Start of Block
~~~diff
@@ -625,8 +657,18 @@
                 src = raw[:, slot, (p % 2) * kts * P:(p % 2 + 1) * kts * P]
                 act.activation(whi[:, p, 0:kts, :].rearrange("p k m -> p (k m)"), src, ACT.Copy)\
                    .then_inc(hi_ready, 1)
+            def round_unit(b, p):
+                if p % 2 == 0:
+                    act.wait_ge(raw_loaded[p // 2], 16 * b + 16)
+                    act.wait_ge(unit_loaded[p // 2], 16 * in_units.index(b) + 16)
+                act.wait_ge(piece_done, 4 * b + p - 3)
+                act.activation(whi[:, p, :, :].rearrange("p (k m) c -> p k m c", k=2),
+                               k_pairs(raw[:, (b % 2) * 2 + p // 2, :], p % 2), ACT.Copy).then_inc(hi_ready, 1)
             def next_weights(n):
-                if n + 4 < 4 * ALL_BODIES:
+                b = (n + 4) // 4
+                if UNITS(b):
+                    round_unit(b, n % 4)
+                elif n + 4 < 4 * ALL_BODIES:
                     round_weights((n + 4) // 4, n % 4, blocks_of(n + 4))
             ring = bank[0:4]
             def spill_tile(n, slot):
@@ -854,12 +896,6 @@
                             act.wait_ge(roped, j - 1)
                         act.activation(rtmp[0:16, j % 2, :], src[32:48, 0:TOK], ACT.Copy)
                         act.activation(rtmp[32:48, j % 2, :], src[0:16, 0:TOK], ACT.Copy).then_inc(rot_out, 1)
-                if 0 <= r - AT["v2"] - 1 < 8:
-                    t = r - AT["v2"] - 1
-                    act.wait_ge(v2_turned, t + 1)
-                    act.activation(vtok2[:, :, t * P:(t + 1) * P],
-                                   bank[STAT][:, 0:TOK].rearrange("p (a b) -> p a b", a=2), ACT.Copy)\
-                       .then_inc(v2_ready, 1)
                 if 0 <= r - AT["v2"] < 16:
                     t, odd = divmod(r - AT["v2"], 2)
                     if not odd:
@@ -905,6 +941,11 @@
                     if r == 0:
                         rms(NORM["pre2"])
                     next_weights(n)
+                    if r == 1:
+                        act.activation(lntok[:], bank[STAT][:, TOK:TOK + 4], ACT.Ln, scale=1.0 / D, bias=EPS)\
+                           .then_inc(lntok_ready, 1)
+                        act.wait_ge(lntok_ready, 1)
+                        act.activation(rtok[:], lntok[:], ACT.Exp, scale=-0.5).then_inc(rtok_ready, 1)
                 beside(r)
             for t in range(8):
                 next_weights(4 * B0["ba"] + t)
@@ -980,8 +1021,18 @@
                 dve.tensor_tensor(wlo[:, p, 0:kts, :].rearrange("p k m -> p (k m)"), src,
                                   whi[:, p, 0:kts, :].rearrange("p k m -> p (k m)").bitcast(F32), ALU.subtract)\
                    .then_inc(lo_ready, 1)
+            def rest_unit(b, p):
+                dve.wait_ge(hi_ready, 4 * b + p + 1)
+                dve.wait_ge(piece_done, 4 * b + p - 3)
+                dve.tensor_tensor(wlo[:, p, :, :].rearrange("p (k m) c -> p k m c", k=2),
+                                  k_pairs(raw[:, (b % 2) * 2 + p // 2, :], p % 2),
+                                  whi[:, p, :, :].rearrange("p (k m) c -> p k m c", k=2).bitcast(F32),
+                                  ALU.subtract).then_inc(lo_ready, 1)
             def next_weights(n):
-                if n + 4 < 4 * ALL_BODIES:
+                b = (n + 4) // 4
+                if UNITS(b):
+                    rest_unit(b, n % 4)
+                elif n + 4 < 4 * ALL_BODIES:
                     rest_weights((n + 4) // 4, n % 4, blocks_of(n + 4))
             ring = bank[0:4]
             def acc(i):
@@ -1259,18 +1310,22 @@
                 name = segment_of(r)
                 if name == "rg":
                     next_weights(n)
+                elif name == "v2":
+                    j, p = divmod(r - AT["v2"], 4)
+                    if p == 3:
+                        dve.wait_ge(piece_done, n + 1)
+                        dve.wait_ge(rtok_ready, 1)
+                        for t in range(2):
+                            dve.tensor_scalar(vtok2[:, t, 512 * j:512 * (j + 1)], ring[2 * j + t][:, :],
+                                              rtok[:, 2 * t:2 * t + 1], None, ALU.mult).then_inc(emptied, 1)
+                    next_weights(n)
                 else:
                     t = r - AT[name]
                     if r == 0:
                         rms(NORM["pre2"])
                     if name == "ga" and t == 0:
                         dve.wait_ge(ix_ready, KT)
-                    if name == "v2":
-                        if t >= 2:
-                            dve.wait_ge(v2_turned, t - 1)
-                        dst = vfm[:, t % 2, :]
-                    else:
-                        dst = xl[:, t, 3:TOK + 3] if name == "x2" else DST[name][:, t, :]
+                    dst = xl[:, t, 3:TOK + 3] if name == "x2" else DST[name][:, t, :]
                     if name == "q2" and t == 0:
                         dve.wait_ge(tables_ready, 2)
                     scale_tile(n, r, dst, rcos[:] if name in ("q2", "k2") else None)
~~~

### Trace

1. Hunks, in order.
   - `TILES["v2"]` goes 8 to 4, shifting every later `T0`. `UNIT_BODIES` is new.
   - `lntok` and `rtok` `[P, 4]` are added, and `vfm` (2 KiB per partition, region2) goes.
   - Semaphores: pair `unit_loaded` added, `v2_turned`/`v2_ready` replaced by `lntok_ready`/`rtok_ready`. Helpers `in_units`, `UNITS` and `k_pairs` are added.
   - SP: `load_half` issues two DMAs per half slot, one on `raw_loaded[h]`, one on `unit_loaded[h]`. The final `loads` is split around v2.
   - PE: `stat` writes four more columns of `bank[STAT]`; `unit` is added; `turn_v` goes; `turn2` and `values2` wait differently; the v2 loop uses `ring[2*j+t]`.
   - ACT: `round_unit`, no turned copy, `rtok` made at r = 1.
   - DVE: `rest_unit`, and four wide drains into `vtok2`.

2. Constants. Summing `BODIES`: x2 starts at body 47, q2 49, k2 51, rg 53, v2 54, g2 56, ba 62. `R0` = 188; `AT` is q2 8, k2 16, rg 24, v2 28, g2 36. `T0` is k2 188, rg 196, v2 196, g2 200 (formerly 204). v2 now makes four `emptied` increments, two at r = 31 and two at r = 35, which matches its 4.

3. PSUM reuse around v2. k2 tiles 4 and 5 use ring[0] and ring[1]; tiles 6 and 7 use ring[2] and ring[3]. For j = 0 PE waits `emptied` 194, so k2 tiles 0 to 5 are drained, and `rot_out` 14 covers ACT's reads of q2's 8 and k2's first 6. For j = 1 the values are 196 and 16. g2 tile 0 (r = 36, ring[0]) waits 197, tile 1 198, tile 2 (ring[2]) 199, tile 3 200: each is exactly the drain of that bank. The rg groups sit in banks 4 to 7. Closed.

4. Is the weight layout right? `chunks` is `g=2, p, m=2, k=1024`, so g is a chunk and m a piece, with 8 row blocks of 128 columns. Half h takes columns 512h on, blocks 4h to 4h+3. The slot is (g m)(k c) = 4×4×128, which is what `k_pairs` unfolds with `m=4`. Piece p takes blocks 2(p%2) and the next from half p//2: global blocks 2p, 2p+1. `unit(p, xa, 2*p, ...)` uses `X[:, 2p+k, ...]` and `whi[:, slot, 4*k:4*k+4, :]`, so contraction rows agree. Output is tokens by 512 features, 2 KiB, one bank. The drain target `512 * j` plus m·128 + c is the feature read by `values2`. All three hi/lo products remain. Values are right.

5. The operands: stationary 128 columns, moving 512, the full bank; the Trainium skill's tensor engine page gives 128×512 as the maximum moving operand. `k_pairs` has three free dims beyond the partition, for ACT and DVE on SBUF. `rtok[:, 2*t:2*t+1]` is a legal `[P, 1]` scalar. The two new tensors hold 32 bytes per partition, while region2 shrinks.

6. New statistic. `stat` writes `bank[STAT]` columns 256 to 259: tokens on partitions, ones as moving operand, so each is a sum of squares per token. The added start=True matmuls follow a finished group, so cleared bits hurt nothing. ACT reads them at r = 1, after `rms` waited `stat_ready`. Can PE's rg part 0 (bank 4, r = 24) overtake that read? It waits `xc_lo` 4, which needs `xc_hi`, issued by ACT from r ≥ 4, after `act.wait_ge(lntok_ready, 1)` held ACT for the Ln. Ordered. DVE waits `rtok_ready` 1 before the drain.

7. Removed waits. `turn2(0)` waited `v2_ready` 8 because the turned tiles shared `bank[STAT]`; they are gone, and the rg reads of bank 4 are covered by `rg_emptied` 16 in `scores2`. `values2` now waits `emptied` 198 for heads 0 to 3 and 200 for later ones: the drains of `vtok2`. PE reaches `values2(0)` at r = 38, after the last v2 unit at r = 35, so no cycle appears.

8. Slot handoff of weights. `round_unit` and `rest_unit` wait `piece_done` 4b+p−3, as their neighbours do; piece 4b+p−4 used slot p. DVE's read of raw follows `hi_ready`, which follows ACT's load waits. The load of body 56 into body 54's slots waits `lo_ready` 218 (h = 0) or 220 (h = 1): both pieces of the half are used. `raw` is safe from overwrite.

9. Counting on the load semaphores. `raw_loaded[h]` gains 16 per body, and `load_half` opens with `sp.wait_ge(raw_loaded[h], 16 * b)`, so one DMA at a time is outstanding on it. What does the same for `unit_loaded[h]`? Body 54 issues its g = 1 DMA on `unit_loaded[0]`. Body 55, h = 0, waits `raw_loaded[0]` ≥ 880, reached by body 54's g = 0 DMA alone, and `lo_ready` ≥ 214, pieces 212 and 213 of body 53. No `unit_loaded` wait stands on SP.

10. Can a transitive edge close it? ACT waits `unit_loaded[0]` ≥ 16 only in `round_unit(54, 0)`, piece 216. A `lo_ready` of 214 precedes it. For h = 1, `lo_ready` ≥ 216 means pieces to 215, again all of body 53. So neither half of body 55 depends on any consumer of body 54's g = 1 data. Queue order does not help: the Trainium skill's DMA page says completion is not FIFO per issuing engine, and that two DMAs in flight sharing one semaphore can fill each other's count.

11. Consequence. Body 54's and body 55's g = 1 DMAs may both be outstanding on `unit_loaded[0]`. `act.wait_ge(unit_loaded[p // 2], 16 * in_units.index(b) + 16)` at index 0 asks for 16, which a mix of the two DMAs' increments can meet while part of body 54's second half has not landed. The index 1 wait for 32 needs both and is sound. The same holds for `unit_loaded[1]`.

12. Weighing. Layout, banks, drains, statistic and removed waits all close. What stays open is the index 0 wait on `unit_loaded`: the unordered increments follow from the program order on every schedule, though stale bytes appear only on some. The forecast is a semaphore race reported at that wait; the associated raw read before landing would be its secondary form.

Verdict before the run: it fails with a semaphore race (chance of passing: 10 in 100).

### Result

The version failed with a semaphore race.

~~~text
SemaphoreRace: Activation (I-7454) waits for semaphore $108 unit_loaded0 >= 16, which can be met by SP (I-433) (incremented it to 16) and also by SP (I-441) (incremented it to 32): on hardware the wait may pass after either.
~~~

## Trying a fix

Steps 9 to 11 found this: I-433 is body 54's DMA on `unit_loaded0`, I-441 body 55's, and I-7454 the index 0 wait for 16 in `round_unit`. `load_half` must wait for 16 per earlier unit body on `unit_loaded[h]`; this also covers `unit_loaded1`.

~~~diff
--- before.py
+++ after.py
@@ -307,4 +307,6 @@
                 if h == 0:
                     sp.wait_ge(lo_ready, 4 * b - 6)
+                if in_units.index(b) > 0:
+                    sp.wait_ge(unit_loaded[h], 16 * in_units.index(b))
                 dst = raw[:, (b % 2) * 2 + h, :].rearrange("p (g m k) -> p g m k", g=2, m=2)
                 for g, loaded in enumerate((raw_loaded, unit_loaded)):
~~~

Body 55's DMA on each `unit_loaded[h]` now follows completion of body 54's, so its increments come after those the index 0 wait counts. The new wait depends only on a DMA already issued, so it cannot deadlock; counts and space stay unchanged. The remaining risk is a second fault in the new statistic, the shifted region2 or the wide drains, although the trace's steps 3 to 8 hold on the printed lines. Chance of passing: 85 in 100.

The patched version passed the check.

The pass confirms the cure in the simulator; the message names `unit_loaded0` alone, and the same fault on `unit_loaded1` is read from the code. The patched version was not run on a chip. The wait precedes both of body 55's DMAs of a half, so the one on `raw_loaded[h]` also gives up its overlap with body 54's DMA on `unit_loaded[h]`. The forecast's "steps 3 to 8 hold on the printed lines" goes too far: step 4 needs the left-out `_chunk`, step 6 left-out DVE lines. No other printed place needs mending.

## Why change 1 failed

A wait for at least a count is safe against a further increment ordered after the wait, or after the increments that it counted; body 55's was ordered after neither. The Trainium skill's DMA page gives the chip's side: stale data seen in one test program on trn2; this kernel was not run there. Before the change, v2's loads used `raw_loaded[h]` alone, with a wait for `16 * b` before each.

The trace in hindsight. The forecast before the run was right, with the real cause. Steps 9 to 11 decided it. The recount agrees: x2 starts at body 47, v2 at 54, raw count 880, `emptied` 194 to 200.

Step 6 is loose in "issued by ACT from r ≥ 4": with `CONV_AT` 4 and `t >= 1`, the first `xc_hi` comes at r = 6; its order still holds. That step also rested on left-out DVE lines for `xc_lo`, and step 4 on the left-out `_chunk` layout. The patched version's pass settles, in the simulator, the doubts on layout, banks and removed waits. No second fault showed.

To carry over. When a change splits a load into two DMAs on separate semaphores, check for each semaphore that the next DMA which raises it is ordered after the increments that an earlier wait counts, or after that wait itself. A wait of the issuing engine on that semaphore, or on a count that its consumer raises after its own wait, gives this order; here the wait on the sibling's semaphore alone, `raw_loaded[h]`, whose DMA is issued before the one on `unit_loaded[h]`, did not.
End of Block
• Problem details: If a line of the records above holds the word "while", show it.

• Response area:
5. The operands: stationary 128 columns, moving 512, the full bank; the Trainium skill's tensor engine page gives 128×512 as the maximum moving operand. `k_pairs` has three free dims beyond the partition, for ACT and DVE on SBUF. `rtok[:, 2*t:2*t+1]` is a legal `[P, 1]` scalar. The two new tensors hold 32 bytes per partition, while region2 shrinks.
11. Consequence. Body 54's and body 55's g = 1 DMAs may both be outstanding on `unit_loaded[0]`. `act.wait_ge(unit_loaded[p // 2], 16 * in_units.index(b) + 16)` at index 0 asks for 16, which a mix of the two DMAs' increments can meet while part of body 54's second half has not landed. The index 1 wait for 32 needs both and is sound. The same holds for `unit_loaded[1]`.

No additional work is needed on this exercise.